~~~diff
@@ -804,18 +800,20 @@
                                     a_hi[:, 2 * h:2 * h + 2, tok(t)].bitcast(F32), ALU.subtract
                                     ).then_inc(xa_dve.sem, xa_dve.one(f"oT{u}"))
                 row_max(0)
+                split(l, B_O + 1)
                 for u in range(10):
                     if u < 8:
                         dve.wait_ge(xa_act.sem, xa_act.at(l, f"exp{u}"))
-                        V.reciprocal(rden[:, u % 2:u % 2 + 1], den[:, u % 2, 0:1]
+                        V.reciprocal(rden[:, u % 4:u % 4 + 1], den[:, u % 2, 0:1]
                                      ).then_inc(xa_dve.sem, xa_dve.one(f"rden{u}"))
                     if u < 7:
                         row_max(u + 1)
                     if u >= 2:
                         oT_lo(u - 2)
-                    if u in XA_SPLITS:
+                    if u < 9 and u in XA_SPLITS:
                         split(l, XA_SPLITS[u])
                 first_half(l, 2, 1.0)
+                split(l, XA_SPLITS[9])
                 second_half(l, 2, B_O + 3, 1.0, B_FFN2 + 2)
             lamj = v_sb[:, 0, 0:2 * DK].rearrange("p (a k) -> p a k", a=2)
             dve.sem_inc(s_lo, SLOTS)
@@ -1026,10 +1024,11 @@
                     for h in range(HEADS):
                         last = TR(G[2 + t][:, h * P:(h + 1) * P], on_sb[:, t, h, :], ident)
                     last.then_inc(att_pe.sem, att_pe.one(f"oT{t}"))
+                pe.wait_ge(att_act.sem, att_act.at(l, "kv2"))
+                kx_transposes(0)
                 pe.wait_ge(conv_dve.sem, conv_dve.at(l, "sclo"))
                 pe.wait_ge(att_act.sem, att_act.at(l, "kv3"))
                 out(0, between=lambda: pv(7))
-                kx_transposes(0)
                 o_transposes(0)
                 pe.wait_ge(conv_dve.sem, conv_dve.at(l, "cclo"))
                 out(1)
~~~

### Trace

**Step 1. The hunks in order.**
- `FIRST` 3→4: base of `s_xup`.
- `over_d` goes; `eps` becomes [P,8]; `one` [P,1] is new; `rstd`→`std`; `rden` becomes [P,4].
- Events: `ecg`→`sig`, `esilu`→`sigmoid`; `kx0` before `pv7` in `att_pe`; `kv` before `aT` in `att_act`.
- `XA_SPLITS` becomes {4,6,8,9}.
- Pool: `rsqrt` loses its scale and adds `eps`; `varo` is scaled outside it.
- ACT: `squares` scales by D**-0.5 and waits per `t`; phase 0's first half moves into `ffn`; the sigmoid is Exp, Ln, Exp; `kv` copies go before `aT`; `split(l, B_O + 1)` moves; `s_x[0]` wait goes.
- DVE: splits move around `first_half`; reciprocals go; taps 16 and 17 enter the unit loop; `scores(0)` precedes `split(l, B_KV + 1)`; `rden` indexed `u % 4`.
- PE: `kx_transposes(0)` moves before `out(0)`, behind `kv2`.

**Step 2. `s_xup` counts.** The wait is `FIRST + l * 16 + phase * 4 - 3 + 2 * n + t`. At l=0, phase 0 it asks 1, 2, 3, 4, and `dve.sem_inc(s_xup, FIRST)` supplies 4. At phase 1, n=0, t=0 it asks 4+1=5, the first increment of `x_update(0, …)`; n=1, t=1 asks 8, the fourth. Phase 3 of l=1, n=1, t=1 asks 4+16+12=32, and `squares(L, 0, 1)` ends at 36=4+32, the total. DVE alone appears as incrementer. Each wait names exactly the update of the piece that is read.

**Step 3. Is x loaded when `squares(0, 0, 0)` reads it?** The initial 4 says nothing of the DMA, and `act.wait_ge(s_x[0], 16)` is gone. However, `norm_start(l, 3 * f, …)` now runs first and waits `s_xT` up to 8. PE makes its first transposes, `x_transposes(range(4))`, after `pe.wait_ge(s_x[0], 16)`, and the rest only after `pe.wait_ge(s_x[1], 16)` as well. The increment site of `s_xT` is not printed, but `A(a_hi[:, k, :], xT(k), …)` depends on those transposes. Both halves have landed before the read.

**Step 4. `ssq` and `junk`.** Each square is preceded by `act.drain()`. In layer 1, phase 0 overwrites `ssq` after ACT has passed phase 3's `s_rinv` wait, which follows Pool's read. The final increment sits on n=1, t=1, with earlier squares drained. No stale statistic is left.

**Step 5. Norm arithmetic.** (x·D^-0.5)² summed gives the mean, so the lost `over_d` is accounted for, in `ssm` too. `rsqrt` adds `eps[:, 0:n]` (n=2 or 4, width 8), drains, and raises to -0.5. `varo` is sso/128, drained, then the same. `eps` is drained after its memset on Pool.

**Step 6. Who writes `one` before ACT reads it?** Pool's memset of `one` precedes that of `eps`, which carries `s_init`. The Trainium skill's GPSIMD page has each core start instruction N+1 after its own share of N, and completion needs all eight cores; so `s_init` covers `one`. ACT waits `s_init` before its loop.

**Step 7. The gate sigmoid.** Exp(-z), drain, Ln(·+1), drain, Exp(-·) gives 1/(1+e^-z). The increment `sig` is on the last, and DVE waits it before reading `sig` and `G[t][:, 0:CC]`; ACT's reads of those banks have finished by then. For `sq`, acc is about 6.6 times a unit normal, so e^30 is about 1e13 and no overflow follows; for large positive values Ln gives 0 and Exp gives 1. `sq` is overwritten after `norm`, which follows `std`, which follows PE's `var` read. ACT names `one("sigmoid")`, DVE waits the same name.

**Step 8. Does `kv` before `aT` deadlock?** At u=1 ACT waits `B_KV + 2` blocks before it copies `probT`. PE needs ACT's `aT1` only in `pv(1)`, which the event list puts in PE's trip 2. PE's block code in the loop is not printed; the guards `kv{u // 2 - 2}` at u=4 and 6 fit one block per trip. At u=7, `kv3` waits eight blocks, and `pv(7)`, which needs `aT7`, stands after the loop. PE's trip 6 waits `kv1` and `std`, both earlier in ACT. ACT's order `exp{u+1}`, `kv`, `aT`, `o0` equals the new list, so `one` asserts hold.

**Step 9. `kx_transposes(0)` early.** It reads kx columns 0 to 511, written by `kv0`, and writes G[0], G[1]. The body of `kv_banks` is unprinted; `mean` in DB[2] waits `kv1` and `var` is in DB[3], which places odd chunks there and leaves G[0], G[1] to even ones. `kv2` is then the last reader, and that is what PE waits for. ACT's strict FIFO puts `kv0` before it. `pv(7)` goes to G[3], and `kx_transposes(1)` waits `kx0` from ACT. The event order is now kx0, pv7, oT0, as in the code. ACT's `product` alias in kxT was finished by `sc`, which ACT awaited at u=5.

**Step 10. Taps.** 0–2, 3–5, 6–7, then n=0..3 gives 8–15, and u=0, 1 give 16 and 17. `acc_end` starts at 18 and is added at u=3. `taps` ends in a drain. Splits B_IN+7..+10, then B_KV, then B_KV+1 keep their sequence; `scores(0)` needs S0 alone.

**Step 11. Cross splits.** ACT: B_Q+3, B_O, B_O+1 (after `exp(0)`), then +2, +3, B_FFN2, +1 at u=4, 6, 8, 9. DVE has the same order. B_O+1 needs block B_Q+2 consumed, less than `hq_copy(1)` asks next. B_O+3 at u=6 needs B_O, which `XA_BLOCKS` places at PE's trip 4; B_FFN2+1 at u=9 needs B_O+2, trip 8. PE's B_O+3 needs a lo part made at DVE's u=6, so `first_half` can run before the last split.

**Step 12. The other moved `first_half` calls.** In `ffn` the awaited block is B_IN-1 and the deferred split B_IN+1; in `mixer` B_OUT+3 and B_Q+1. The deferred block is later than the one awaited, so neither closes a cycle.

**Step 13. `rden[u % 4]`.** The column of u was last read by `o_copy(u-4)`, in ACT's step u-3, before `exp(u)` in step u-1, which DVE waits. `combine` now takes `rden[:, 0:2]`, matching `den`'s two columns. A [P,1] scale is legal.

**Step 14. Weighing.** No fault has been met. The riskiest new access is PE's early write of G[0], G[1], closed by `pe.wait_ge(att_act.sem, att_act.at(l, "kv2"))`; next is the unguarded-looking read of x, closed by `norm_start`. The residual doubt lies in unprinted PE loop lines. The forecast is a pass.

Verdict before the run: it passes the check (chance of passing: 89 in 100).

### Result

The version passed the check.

• WHAT THE TASK ASKS
Look through the records and copy every line that has the word "sigmoid".

• FINISHED EXERCISE
- Events: `ecg`→`sig`, `esilu`→`sigmoid`; `kx0` before `pv7` in `att_pe`; `kv` before `aT` in `att_act`.
- ACT: `squares` scales by D**-0.5 and waits per `t`; phase 0's first half moves into `ffn`; the sigmoid is Exp, Ln, Exp; `kv` copies go before `aT`; `split(l, B_O + 1)` moves; `s_x[0]` wait goes.
**Step 7. The gate sigmoid.** Exp(-z), drain, Ln(·+1), drain, Exp(-·) gives 1/(1+e^-z). The increment `sig` is on the last, and DVE waits it before reading `sig` and `G[t][:, 0:CC]`; ACT's reads of those banks have finished by then. For `sq`, acc is about 6.6 times a unit normal, so e^30 is about 1e13 and no overflow follows; for large positive values Ln gives 0 and Exp gives 1. `sq` is overwritten after `norm`, which follows `std`, which follows PE's `var` read. ACT names `one("sigmoid")`, DVE waits the same name.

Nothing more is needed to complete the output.